(Entries taken from a collection)
*** Block opens ***

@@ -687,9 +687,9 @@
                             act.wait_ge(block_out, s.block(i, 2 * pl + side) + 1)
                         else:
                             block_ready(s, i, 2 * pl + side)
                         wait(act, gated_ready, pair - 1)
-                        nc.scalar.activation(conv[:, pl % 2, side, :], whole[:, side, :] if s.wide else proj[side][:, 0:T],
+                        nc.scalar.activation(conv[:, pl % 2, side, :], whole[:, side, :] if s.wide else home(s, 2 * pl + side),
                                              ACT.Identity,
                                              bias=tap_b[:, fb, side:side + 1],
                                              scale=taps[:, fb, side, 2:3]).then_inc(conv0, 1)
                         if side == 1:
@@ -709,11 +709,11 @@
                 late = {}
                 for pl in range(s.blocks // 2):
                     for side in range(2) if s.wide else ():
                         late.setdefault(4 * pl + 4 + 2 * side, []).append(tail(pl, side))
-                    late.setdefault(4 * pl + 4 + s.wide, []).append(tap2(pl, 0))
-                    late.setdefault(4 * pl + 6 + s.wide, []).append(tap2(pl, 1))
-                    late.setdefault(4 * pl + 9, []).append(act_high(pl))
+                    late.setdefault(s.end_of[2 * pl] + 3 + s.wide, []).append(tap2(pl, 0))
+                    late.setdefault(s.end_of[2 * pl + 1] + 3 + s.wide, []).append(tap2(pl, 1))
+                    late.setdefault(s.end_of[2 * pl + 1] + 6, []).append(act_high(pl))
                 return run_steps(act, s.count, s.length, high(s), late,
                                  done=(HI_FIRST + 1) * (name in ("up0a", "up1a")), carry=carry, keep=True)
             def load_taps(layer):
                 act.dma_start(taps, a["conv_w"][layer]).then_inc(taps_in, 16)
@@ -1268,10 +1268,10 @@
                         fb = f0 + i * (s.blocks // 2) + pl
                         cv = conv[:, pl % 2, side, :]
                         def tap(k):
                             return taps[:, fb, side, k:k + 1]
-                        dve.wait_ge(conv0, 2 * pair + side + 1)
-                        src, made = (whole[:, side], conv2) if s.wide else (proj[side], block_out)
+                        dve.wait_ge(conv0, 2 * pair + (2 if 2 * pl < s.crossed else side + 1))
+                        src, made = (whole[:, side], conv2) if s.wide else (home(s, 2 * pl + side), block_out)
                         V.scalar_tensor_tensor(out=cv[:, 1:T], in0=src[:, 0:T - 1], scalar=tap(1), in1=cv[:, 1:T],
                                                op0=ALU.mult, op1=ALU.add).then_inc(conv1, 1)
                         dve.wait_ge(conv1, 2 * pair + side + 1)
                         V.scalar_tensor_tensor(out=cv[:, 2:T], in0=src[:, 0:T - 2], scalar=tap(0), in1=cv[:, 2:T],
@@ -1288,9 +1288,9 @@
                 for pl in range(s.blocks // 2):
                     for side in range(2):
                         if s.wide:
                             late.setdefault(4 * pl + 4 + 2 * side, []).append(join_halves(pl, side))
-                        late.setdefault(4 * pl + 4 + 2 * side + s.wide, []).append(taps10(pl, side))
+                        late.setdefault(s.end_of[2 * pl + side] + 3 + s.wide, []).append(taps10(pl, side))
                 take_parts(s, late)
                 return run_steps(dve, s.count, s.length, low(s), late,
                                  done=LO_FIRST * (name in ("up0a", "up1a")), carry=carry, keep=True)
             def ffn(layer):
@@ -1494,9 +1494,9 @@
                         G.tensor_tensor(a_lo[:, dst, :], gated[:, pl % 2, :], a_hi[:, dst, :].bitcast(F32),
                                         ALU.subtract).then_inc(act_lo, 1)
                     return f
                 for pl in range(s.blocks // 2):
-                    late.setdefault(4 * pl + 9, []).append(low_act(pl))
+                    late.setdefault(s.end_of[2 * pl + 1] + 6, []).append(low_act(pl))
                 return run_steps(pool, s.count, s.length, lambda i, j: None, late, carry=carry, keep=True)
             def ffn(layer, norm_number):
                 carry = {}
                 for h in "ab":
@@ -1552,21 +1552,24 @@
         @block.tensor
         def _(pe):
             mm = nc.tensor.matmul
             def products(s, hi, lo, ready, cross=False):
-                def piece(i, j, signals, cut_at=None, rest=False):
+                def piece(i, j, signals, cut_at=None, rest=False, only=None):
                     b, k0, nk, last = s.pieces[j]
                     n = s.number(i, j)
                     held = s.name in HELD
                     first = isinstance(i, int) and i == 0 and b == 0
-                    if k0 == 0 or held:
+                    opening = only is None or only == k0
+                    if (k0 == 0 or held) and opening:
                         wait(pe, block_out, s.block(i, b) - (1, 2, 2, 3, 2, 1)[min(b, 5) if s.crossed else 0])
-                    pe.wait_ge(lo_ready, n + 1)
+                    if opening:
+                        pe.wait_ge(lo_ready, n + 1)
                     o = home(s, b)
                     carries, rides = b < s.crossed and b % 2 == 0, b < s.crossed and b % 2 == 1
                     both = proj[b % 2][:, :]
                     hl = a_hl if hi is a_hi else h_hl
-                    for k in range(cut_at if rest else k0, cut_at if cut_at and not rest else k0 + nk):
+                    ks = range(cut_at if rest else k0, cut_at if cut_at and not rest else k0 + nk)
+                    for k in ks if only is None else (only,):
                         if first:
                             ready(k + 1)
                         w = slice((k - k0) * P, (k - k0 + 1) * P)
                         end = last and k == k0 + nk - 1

*** Block closes ***

# Task to carry out:
Quote exactly the first line of the data and every line after it through the one holding "pl + 9, []).append(act_high(pl))".

# Task output:
@@ -687,9 +687,9 @@
                             act.wait_ge(block_out, s.block(i, 2 * pl + side) + 1)
                         else:
                             block_ready(s, i, 2 * pl + side)
                         wait(act, gated_ready, pair - 1)
-                        nc.scalar.activation(conv[:, pl % 2, side, :], whole[:, side, :] if s.wide else proj[side][:, 0:T],
+                        nc.scalar.activation(conv[:, pl % 2, side, :], whole[:, side, :] if s.wide else home(s, 2 * pl + side),
                                              ACT.Identity,
                                              bias=tap_b[:, fb, side:side + 1],
                                              scale=taps[:, fb, side, 2:3]).then_inc(conv0, 1)
                         if side == 1:
@@ -709,11 +709,11 @@
                 late = {}
                 for pl in range(s.blocks // 2):
                     for side in range(2) if s.wide else ():
                         late.setdefault(4 * pl + 4 + 2 * side, []).append(tail(pl, side))
-                    late.setdefault(4 * pl + 4 + s.wide, []).append(tap2(pl, 0))
-                    late.setdefault(4 * pl + 6 + s.wide, []).append(tap2(pl, 1))
-                    late.setdefault(4 * pl + 9, []).append(act_high(pl))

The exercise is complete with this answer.